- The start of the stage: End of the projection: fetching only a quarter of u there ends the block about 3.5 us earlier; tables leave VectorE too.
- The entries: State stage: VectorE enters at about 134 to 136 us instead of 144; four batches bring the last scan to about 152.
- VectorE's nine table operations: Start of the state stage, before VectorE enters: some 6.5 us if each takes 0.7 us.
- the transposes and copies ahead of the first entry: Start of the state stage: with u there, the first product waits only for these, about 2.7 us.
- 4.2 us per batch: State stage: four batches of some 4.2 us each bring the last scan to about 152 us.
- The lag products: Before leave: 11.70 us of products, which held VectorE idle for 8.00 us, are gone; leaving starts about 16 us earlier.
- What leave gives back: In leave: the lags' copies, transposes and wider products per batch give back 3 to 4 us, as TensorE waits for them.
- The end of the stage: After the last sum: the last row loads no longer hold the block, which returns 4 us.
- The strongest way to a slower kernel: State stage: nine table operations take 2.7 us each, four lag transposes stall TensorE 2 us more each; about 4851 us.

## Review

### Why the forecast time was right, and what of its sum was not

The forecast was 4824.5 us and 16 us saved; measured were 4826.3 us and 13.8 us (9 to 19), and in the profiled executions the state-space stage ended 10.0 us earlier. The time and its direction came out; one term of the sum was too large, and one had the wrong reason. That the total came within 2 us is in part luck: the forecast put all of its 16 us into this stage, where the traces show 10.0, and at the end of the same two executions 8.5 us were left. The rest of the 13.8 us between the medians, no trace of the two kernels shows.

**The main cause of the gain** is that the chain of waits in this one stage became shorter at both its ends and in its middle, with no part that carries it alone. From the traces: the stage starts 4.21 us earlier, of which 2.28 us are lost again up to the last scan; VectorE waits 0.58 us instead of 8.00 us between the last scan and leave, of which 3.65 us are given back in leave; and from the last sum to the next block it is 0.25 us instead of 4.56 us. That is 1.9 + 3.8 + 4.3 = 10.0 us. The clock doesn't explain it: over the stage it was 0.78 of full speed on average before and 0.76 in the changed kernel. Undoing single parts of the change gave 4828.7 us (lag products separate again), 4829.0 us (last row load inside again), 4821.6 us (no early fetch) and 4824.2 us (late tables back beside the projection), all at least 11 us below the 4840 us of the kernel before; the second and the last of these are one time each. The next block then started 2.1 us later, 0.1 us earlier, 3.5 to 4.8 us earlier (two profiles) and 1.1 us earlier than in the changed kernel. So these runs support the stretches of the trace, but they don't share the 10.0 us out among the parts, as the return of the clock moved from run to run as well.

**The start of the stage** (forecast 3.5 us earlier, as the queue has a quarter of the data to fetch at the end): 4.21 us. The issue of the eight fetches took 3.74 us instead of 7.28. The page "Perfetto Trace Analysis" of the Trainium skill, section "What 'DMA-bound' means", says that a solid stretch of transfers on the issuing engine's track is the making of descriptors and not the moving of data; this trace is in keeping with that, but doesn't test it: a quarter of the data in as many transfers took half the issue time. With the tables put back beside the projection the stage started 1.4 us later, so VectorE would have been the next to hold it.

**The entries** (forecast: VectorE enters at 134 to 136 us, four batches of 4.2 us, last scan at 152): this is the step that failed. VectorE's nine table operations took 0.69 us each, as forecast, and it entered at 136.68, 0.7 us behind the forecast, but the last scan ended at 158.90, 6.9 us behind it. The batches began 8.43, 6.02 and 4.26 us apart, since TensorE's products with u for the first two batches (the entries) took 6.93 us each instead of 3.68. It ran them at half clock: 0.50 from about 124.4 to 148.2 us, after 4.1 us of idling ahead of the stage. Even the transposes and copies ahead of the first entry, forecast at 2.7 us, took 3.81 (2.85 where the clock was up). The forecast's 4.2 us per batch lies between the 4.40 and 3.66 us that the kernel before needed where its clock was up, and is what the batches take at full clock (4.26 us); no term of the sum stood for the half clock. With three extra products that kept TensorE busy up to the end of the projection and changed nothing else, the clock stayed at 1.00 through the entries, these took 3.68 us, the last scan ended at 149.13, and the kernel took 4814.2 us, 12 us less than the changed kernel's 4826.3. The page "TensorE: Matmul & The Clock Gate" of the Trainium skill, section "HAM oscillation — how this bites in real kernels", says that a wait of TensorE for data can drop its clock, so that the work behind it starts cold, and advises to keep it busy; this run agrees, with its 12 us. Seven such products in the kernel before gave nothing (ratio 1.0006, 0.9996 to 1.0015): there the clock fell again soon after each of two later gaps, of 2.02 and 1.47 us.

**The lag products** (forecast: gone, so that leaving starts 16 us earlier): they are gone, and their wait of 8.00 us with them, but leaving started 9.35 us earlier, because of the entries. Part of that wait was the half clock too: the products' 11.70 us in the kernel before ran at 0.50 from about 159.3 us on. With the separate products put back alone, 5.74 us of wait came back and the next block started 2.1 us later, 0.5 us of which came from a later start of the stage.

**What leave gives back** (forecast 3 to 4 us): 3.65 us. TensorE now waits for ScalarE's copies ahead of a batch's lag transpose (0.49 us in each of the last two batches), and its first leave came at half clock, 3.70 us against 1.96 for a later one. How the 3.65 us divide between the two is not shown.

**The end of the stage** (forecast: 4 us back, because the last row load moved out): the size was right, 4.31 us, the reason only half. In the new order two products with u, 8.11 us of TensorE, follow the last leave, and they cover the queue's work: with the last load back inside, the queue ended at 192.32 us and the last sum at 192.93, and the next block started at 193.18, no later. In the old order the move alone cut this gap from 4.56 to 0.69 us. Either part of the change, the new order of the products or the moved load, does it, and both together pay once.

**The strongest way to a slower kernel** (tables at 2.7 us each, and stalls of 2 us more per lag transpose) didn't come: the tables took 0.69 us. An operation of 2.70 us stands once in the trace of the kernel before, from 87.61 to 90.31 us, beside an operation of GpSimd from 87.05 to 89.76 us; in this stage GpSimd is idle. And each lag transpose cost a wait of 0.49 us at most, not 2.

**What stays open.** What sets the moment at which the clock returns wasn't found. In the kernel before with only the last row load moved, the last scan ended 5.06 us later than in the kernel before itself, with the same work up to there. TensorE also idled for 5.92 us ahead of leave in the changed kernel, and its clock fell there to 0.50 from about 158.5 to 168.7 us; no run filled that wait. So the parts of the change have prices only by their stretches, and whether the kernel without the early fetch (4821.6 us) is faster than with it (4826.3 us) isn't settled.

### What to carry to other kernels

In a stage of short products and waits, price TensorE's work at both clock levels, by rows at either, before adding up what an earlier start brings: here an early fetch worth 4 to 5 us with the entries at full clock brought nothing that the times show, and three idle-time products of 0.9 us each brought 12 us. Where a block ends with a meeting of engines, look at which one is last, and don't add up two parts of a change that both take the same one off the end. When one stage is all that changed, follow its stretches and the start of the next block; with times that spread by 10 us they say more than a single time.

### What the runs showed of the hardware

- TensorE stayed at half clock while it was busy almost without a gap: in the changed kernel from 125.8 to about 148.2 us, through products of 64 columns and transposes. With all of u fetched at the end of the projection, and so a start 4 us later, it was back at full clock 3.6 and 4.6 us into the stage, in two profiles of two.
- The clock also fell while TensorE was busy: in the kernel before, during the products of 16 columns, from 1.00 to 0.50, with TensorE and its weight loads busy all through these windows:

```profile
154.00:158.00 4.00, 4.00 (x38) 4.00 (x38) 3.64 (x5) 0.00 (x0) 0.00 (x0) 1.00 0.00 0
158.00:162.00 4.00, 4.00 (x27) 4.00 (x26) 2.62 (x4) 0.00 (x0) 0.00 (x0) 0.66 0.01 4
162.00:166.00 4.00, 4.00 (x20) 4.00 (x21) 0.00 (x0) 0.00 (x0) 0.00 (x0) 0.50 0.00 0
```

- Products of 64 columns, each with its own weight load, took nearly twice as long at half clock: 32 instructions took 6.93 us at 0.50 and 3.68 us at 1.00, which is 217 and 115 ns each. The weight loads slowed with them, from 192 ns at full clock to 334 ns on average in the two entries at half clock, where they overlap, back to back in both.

**Your task**
Show each line of the material above where "weight" occurs.

**Exercise solution**
- The clock also fell while TensorE was busy: in the kernel before, during the products of 16 columns, from 1.00 to 0.50, with TensorE and its weight loads busy all through these windows:
- Products of 64 columns, each with its own weight load, took nearly twice as long at half clock: 32 instructions took 6.93 us at 0.50 and 3.68 us at 1.00, which is 217 and 115 ns each. The weight loads slowed with them, from 192 ns at full clock to 334 ns on average in the two entries at half clock, where they overlap, back to back in both.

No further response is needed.